◆ INFORMATION
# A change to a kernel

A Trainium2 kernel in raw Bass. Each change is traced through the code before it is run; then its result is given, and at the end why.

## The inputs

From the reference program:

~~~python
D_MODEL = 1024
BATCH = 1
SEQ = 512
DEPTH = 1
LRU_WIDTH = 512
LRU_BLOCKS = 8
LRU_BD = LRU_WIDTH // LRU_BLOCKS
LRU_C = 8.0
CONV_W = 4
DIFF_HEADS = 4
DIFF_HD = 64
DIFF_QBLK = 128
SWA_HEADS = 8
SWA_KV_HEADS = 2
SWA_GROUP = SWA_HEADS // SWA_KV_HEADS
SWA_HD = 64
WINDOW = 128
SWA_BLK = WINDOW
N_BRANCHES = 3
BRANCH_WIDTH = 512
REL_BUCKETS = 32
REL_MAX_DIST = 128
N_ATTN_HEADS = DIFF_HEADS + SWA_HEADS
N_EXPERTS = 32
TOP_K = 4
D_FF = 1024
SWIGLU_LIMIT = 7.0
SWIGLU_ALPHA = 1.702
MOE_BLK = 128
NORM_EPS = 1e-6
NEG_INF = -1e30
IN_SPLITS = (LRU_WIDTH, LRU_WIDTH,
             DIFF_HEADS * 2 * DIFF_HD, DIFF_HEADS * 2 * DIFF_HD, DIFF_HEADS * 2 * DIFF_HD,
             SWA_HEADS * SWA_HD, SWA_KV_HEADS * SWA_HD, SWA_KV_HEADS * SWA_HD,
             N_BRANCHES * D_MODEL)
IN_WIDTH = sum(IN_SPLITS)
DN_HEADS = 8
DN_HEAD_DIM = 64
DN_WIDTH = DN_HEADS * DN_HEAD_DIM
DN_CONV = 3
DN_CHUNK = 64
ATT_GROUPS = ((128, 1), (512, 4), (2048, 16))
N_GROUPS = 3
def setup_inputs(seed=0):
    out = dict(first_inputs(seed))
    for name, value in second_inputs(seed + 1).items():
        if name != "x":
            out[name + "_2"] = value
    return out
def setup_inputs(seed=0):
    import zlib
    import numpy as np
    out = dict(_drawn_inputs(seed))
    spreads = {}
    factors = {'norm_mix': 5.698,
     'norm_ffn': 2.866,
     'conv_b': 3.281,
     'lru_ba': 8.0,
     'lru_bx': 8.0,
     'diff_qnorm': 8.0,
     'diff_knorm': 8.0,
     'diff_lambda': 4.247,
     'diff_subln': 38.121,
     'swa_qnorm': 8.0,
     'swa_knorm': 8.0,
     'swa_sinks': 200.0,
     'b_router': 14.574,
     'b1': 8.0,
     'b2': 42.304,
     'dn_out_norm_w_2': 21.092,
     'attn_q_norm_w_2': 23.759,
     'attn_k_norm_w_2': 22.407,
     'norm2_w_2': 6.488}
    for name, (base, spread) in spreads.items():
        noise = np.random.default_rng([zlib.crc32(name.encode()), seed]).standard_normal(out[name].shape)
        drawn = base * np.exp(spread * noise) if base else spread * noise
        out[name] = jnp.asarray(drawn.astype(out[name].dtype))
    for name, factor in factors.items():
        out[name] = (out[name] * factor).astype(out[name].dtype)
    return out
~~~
* * *
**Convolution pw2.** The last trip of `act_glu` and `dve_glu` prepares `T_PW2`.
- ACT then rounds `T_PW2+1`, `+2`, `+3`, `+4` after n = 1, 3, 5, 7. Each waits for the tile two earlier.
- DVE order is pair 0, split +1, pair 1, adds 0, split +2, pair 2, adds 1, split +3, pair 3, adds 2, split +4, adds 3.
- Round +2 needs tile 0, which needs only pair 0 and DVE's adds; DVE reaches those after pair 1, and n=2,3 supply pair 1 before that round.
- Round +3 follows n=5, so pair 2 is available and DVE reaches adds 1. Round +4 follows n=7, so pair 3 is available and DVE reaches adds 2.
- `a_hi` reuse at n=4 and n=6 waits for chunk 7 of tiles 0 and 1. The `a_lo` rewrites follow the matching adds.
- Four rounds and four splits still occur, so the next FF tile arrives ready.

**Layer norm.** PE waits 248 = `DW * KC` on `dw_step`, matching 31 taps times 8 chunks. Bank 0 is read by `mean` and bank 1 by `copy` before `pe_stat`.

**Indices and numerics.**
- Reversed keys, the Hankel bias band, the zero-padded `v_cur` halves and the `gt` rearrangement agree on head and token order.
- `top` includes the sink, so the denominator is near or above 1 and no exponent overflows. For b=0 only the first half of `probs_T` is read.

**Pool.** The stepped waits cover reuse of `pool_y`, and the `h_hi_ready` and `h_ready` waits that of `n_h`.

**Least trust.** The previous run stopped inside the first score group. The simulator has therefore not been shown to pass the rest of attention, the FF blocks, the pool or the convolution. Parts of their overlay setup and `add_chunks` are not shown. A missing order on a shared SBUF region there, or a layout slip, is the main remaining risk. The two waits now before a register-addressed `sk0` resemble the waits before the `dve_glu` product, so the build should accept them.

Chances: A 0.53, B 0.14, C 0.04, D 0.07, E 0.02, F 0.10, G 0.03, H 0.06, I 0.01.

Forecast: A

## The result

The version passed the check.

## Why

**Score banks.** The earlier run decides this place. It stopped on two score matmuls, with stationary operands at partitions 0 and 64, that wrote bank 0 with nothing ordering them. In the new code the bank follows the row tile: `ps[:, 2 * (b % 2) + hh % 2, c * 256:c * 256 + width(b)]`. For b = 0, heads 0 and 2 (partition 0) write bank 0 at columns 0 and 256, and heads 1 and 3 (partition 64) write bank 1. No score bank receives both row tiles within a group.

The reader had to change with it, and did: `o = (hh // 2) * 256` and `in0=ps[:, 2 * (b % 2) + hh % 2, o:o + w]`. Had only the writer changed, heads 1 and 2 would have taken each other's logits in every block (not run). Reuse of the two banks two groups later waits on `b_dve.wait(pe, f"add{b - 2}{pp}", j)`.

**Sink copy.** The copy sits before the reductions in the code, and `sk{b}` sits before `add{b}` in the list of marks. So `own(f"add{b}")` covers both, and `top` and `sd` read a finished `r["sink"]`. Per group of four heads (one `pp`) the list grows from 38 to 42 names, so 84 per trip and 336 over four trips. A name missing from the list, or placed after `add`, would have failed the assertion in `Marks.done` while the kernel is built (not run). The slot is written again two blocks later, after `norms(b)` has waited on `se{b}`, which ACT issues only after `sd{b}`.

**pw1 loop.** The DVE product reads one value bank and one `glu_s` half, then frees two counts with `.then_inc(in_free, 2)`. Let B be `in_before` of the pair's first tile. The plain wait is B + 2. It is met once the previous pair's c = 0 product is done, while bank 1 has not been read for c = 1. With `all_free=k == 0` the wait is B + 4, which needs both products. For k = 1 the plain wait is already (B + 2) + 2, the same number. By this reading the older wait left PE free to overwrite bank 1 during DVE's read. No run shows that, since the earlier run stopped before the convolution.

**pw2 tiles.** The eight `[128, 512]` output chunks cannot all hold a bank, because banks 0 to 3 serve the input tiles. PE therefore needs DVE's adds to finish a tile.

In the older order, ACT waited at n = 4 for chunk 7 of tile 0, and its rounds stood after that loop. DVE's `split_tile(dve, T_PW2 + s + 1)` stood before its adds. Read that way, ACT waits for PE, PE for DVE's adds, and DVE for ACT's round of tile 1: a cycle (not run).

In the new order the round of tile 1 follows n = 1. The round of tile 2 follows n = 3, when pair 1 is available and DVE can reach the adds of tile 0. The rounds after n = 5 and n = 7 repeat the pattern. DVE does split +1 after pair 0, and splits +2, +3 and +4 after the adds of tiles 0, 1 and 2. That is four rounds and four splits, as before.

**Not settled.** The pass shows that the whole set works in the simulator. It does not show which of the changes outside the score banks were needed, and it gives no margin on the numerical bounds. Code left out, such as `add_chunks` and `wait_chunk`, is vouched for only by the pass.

◆ WHAT YOU ARE ASKED TO DO
Print exactly the lines above from the one with "DIFF_HEADS * 2 * DIFF_HD, DIFF_HEADS" to the one with "DN_HEAD_DIM = 64", including both.

◆ PROBLEM SOLUTION
             DIFF_HEADS * 2 * DIFF_HD, DIFF_HEADS * 2 * DIFF_HD, DIFF_HEADS * 2 * DIFF_HD,
             SWA_HEADS * SWA_HD, SWA_KV_HEADS * SWA_HD, SWA_KV_HEADS * SWA_HD,
             N_BRANCHES * D_MODEL)
IN_WIDTH = sum(IN_SPLITS)
DN_HEADS = 8
DN_HEAD_DIM = 64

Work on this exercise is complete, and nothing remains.